Records shown
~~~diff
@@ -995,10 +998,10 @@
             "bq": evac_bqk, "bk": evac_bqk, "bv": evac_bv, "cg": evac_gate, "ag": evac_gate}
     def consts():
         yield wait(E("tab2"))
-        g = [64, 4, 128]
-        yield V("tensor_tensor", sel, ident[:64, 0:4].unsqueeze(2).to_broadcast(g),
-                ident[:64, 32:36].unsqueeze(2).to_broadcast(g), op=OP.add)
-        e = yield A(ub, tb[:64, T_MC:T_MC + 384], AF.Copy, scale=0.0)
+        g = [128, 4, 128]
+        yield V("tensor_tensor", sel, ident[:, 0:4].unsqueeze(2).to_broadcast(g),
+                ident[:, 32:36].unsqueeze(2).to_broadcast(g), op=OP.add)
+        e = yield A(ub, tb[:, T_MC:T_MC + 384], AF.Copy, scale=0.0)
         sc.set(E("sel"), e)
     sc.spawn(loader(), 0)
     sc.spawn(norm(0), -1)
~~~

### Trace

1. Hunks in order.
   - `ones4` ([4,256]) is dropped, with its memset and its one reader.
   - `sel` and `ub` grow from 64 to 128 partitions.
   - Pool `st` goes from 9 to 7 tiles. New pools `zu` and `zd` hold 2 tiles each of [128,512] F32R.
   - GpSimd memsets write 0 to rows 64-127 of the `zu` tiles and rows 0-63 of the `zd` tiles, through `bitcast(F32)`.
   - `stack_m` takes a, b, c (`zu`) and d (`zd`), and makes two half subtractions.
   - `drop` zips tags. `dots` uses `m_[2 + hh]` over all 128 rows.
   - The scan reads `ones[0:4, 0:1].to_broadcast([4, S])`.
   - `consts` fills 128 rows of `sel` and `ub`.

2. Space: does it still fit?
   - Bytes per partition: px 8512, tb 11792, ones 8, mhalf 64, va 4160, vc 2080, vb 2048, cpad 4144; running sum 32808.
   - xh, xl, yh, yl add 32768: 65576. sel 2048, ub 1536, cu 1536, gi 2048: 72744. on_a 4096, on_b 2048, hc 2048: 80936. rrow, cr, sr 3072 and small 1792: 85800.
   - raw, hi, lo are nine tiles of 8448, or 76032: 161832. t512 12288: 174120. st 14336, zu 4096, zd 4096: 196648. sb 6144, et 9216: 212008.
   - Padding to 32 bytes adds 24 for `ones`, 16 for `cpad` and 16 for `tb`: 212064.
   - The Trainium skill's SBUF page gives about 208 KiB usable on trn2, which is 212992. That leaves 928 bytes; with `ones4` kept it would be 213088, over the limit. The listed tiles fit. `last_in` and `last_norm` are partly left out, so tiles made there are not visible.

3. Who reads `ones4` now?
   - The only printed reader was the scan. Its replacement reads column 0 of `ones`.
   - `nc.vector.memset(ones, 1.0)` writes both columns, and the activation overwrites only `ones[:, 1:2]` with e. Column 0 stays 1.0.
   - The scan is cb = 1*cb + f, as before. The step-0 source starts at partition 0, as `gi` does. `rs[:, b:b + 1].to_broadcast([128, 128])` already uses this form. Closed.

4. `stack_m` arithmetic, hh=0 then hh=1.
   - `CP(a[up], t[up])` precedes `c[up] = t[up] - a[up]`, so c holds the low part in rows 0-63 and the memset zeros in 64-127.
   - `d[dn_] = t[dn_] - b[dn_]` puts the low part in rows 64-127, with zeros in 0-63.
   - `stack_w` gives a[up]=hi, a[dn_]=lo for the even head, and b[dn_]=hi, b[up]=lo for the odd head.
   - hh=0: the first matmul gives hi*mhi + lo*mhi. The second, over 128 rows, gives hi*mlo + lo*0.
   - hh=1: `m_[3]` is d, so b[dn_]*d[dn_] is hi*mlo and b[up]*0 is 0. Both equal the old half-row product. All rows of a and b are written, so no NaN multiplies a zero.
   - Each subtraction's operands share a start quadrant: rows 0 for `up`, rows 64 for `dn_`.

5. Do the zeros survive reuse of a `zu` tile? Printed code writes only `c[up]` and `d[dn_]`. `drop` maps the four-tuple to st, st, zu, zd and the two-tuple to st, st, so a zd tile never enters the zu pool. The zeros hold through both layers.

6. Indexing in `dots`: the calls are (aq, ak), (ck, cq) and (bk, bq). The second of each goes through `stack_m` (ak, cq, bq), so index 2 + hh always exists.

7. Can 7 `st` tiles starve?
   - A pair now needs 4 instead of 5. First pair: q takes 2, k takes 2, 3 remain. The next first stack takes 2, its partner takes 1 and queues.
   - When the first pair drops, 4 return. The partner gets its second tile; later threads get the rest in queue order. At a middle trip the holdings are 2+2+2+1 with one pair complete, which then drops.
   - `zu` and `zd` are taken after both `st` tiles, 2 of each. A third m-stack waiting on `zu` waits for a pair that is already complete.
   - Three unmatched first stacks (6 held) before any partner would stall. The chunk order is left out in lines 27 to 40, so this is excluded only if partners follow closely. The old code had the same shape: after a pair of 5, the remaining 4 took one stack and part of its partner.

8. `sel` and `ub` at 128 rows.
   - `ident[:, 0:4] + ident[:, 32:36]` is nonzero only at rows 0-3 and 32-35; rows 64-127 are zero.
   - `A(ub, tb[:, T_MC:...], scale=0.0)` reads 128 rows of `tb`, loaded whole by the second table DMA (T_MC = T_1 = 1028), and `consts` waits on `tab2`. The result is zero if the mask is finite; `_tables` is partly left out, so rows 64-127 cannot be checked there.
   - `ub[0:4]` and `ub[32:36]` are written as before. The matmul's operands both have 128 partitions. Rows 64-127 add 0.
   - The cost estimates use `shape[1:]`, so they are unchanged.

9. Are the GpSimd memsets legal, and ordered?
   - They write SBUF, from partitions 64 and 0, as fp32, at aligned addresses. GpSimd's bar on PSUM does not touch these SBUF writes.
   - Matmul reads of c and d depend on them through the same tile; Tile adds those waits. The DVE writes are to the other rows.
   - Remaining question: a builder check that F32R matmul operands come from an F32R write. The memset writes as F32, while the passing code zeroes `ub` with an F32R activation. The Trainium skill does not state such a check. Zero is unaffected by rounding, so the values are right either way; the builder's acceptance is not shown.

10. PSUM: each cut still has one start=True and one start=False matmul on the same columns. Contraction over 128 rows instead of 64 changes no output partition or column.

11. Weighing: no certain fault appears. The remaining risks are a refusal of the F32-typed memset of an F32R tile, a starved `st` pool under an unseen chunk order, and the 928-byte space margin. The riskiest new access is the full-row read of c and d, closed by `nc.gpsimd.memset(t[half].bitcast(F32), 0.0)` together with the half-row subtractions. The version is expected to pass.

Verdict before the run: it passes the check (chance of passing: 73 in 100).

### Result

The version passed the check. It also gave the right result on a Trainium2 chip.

==

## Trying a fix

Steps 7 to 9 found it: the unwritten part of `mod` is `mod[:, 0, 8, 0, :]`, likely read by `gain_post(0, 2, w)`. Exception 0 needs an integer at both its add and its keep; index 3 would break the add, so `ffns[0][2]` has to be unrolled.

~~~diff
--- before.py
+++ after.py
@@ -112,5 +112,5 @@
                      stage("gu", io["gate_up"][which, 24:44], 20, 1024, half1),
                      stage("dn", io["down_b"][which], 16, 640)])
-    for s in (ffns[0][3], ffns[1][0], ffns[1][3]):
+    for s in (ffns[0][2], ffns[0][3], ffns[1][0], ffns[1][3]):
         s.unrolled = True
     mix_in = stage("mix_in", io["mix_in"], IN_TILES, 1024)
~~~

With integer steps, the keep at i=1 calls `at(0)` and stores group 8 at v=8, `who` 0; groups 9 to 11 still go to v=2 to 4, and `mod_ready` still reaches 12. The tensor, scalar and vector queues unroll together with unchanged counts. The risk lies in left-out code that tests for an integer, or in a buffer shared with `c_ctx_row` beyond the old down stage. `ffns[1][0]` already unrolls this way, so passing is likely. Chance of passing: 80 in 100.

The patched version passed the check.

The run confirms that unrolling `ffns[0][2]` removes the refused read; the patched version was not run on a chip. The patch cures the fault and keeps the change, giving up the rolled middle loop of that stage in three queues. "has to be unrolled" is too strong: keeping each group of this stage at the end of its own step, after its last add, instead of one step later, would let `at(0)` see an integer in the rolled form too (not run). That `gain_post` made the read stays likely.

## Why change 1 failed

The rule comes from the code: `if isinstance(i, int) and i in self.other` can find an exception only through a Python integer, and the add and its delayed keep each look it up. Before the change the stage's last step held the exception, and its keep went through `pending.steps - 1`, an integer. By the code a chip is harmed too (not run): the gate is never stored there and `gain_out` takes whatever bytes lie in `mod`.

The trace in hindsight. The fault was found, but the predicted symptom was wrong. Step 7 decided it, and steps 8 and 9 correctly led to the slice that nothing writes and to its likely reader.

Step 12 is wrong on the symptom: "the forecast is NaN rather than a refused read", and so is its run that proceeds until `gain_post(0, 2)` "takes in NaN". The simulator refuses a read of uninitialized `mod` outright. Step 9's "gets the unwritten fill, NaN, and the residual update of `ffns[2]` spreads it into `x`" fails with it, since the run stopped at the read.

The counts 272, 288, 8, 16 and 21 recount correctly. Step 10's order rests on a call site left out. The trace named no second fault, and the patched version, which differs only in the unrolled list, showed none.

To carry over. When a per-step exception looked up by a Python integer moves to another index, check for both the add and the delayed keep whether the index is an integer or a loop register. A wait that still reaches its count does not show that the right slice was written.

Task statement
From the entries above, print the lines beginning at the one with "two half subtractions." and stopping after the one with "- Each subtraction's", exactly as written and with nothing else.

Solved exercise
   - `stack_m` takes a, b, c (`zu`) and d (`zd`), and makes two half subtractions.
   - `drop` zips tags. `dots` uses `m_[2 + hh]` over all 128 rows.
   - The scan reads `ones[0:4, 0:1].to_broadcast([4, S])`.
   - `consts` fills 128 rows of `sel` and `ub`.

2. Space: does it still fit?
   - Bytes per partition: px 8512, tb 11792, ones 8, mhalf 64, va 4160, vc 2080, vb 2048, cpad 4144; running sum 32808.
   - xh, xl, yh, yl add 32768: 65576. sel 2048, ub 1536, cu 1536, gi 2048: 72744. on_a 4096, on_b 2048, hc 2048: 80936. rrow, cr, sr 3072 and small 1792: 85800.
   - raw, hi, lo are nine tiles of 8448, or 76032: 161832. t512 12288: 174120. st 14336, zu 4096, zd 4096: 196648. sb 6144, et 9216: 212008.
   - Padding to 32 bytes adds 24 for `ones`, 16 for `cpad` and 16 for `tb`: 212064.
   - The Trainium skill's SBUF page gives about 208 KiB usable on trn2, which is 212992. That leaves 928 bytes; with `ones4` kept it would be 213088, over the limit. The listed tiles fit. `last_in` and `last_norm` are partly left out, so tiles made there are not visible.

3. Who reads `ones4` now?
   - The only printed reader was the scan. Its replacement reads column 0 of `ones`.
   - `nc.vector.memset(ones, 1.0)` writes both columns, and the activation overwrites only `ones[:, 1:2]` with e. Column 0 stays 1.0.
   - The scan is cb = 1*cb + f, as before. The step-0 source starts at partition 0, as `gi` does. `rs[:, b:b + 1].to_broadcast([128, 128])` already uses this form. Closed.

4. `stack_m` arithmetic, hh=0 then hh=1.
   - `CP(a[up], t[up])` precedes `c[up] = t[up] - a[up]`, so c holds the low part in rows 0-63 and the memset zeros in 64-127.
   - `d[dn_] = t[dn_] - b[dn_]` puts the low part in rows 64-127, with zeros in 0-63.
   - `stack_w` gives a[up]=hi, a[dn_]=lo for the even head, and b[dn_]=hi, b[up]=lo for the odd head.
   - hh=0: the first matmul gives hi*mhi + lo*mhi. The second, over 128 rows, gives hi*mlo + lo*0.
   - hh=1: `m_[3]` is d, so b[dn_]*d[dn_] is hi*mlo and b[up]*0 is 0. Both equal the old half-row product. All rows of a and b are written, so no NaN multiplies a zero.
   - Each subtraction's operands share a start quadrant: rows 0 for `up`, rows 64 for `dn_`.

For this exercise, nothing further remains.